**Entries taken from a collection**
Start of Block

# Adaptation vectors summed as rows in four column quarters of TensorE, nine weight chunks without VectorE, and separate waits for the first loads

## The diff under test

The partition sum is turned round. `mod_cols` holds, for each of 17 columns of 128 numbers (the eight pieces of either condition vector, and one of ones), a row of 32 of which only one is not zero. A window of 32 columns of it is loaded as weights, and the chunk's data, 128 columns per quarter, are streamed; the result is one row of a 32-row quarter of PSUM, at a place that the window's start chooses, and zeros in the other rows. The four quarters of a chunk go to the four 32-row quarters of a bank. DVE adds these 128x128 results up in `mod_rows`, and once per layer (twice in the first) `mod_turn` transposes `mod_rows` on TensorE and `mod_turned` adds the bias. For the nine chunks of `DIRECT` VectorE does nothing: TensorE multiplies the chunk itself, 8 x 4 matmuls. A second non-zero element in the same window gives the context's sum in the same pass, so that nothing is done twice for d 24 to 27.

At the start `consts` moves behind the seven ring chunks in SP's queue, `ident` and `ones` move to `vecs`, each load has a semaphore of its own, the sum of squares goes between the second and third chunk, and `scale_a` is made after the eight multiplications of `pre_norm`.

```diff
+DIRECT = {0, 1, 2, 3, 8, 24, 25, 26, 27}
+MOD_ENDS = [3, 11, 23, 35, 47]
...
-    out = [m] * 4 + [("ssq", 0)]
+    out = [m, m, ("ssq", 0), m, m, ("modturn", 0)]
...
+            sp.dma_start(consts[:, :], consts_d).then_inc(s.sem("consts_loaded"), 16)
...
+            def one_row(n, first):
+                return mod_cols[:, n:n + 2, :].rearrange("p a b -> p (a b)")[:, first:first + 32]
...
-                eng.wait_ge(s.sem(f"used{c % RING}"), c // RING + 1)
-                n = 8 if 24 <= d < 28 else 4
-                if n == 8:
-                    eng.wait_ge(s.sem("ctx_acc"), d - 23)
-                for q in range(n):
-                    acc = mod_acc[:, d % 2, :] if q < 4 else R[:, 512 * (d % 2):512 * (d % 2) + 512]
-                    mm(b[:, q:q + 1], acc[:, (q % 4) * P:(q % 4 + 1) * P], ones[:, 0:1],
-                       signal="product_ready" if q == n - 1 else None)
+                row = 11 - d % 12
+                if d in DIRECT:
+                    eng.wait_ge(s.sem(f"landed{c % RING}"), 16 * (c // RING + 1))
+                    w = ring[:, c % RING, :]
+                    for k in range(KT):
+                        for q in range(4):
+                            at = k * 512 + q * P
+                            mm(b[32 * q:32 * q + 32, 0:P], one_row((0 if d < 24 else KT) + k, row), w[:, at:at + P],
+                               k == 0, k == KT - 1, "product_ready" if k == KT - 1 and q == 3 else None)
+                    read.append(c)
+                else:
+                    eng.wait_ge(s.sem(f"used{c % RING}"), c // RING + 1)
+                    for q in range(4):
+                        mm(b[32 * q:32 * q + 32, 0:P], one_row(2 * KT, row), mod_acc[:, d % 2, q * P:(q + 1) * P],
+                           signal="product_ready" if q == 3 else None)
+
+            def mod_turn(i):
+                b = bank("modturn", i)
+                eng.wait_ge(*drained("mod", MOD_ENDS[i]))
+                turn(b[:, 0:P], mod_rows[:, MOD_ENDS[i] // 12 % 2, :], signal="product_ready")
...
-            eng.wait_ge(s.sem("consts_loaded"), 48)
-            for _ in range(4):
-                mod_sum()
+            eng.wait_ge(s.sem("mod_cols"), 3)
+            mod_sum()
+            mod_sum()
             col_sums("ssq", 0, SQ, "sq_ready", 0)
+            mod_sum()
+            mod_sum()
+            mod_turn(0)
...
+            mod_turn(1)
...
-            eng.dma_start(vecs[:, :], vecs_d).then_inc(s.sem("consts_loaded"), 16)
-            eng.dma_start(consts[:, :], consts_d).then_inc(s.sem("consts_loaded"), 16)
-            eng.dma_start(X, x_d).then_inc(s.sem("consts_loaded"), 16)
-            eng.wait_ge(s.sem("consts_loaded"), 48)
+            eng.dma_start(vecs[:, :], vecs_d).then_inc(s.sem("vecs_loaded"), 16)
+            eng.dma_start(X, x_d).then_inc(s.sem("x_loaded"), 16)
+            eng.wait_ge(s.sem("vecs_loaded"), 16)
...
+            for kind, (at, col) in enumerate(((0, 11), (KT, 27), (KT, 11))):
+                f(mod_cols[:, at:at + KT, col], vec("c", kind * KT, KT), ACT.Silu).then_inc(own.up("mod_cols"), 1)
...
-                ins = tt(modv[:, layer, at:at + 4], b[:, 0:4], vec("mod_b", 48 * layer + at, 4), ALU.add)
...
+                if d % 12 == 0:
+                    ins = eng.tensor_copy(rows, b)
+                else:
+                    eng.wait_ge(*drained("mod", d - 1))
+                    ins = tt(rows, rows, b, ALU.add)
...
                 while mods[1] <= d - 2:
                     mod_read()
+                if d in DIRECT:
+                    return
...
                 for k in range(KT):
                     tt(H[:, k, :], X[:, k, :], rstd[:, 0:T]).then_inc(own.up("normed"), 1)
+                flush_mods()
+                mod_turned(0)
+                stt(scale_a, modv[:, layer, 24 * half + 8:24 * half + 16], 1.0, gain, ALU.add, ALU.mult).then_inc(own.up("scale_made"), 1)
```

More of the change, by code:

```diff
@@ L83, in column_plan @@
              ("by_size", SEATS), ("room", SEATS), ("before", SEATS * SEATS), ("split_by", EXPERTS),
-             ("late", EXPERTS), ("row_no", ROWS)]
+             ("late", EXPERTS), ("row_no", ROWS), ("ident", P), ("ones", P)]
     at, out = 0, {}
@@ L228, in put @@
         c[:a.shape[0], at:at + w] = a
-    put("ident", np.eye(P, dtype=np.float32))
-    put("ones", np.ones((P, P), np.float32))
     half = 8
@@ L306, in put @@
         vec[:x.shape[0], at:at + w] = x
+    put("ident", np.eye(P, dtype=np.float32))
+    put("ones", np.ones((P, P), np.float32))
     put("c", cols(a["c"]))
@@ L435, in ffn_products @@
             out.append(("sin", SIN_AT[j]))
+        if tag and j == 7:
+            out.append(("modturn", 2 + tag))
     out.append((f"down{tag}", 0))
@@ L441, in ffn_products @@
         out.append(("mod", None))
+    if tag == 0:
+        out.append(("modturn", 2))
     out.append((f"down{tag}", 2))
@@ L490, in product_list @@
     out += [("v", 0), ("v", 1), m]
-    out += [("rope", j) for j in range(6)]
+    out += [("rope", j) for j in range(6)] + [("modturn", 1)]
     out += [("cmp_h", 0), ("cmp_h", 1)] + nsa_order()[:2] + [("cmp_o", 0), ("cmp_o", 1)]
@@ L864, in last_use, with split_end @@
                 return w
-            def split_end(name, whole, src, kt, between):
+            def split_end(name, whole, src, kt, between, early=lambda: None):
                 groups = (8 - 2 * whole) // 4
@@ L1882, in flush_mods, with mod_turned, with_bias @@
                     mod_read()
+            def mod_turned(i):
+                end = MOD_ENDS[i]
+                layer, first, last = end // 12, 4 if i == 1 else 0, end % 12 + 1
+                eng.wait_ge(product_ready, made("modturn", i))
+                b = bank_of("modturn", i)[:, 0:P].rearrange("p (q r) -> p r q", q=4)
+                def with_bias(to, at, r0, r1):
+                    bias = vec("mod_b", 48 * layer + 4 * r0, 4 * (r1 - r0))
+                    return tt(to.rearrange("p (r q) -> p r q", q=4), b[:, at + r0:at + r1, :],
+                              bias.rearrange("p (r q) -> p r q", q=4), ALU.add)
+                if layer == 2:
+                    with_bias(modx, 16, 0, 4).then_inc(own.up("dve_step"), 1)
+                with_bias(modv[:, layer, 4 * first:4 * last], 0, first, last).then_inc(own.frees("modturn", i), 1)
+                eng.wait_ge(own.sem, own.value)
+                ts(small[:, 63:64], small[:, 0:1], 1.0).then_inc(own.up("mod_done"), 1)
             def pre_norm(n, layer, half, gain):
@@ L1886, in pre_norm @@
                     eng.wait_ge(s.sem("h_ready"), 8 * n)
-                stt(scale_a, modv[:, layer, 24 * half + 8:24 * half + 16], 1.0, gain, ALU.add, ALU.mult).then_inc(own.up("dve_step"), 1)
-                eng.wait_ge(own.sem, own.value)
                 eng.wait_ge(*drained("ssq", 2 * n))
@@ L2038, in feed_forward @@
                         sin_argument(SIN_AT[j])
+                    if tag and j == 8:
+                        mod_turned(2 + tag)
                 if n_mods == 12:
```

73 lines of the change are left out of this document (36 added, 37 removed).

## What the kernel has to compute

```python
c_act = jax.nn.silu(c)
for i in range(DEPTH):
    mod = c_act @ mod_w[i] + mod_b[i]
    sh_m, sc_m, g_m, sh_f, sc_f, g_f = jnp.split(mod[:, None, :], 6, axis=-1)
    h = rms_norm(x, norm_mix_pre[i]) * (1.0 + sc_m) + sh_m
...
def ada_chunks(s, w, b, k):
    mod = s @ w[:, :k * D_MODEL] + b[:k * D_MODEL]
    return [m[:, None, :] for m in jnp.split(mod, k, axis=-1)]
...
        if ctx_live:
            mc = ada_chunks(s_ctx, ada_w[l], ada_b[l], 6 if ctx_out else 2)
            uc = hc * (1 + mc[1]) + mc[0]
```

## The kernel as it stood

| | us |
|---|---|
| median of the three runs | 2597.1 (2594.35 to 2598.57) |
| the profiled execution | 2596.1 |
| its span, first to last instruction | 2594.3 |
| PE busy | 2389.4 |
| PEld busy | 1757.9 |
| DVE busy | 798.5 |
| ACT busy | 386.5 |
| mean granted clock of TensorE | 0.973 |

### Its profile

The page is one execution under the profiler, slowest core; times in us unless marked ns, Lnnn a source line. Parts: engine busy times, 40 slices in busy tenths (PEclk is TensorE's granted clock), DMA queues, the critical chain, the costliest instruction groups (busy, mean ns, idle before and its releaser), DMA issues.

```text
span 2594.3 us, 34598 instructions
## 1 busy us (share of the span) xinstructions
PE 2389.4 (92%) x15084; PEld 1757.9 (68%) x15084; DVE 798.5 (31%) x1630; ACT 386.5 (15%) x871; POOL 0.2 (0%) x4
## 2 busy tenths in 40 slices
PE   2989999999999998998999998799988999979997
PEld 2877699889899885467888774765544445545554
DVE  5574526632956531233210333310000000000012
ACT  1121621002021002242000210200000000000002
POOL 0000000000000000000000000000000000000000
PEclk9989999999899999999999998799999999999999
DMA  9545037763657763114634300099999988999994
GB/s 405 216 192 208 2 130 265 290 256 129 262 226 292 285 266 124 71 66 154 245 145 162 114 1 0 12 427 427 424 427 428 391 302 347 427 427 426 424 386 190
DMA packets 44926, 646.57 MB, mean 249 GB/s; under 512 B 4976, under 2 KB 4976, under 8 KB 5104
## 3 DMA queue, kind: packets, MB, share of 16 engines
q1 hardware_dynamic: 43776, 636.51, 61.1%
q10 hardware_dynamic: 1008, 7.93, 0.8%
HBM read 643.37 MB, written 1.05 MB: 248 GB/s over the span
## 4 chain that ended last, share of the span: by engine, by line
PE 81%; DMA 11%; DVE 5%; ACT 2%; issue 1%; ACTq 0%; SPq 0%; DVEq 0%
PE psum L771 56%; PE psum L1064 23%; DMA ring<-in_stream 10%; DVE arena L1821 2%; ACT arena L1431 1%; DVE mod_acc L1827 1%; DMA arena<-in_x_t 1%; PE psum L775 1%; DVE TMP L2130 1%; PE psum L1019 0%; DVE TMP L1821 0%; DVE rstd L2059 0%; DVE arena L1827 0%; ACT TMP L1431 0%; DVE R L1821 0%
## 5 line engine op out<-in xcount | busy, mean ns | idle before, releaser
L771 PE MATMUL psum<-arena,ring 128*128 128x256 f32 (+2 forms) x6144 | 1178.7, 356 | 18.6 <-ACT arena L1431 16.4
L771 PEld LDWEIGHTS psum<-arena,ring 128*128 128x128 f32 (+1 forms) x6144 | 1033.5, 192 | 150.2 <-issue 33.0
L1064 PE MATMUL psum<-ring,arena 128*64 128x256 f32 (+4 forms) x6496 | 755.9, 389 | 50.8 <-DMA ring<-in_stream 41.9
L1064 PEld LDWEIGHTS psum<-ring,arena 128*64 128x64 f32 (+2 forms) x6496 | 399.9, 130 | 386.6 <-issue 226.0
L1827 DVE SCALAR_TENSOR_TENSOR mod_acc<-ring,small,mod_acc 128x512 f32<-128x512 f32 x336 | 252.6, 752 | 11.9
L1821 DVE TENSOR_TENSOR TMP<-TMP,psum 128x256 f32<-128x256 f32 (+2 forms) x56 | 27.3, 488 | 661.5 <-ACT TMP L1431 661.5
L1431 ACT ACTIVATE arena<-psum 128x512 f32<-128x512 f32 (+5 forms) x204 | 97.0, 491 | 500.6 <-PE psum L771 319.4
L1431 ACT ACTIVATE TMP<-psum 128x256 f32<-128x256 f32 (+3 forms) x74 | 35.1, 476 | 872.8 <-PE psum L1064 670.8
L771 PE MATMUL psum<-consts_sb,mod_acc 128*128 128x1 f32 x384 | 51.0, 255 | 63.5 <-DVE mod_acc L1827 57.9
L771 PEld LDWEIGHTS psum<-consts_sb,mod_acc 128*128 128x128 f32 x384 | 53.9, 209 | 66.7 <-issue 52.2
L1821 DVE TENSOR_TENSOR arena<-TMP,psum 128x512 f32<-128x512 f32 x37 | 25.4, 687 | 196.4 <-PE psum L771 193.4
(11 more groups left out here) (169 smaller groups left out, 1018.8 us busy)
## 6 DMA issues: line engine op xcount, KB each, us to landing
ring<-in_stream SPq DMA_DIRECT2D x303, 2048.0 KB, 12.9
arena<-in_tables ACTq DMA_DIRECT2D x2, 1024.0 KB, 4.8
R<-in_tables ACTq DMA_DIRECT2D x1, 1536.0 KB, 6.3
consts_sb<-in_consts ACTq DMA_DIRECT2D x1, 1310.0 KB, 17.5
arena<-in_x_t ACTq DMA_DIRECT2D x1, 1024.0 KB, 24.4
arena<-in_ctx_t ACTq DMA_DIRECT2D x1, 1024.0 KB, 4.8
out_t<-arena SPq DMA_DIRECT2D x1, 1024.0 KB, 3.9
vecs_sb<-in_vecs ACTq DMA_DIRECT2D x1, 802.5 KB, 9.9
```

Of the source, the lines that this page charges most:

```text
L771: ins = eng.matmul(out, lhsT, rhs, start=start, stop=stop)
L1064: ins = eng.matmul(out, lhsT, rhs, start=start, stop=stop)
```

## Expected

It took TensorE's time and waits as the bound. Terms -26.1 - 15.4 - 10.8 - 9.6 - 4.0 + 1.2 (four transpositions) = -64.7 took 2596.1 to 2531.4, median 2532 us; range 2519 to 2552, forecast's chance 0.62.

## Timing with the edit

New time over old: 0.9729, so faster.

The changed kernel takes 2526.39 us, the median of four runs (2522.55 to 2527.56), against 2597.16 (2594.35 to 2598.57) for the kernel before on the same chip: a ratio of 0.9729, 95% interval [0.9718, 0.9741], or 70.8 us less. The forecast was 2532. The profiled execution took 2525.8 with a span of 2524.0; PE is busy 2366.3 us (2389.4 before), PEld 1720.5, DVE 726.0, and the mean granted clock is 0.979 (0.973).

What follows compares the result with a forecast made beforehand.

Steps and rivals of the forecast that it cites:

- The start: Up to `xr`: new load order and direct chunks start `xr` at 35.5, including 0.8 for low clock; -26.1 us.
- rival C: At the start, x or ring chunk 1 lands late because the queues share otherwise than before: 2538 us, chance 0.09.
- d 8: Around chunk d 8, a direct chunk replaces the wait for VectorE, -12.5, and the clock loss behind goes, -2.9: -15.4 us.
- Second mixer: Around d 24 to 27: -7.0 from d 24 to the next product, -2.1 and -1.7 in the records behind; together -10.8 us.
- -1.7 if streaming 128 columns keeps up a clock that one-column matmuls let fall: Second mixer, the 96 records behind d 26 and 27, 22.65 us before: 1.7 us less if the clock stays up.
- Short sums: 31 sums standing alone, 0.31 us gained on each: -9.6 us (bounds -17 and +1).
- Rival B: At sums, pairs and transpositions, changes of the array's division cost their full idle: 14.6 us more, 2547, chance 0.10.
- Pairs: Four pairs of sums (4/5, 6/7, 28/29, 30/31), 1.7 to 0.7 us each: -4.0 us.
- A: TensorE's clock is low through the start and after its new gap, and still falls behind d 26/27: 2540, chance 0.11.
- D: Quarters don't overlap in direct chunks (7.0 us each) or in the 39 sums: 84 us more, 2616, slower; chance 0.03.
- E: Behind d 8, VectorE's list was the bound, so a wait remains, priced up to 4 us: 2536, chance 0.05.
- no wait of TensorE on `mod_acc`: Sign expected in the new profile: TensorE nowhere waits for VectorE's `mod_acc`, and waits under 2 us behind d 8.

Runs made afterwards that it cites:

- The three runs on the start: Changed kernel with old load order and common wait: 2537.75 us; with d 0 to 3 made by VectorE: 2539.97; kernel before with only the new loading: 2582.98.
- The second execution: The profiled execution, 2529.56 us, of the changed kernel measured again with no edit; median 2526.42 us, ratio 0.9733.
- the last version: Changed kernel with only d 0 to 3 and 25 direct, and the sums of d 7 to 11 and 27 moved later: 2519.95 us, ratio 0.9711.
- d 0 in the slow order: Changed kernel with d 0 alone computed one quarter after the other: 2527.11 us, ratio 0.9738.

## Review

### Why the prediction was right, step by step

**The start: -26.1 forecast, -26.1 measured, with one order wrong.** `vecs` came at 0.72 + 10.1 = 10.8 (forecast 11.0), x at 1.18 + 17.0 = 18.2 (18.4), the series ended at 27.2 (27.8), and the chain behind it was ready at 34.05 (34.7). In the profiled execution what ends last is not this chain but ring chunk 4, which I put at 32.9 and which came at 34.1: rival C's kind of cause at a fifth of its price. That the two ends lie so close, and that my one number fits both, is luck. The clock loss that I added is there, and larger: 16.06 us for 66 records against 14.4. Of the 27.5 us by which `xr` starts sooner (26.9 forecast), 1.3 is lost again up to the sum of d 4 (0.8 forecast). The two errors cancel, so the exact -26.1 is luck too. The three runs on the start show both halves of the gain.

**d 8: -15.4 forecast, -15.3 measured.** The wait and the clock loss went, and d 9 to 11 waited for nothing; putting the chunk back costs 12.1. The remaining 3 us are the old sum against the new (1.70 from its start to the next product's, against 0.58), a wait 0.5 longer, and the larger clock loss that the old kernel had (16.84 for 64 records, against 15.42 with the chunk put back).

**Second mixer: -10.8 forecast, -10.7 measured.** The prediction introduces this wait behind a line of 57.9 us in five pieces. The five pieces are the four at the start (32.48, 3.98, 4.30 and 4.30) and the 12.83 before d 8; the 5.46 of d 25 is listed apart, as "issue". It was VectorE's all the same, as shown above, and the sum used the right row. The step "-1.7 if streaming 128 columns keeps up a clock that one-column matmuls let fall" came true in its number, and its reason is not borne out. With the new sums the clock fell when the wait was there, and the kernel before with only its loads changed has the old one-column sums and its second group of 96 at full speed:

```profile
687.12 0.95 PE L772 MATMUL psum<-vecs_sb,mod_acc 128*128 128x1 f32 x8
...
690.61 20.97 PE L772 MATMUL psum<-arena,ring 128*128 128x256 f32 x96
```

End of Block

**Work instructions**
Filter the entries down to the lines containing "next". Copy each of those lines.

**Task result**
- Second mixer: Around d 24 to 27: -7.0 from d 24 to the next product, -2.1 and -1.7 in the records behind; together -10.8 us.
**d 8: -15.4 forecast, -15.3 measured.** The wait and the clock loss went, and d 9 to 11 waited for nothing; putting the chunk back costs 12.1. The remaining 3 us are the old sum against the new (1.70 from its start to the next product's, against 0.58), a wait 0.5 longer, and the larger clock loss that the old kernel had (16.84 for 64 records, against 15.42 with the chunk put back).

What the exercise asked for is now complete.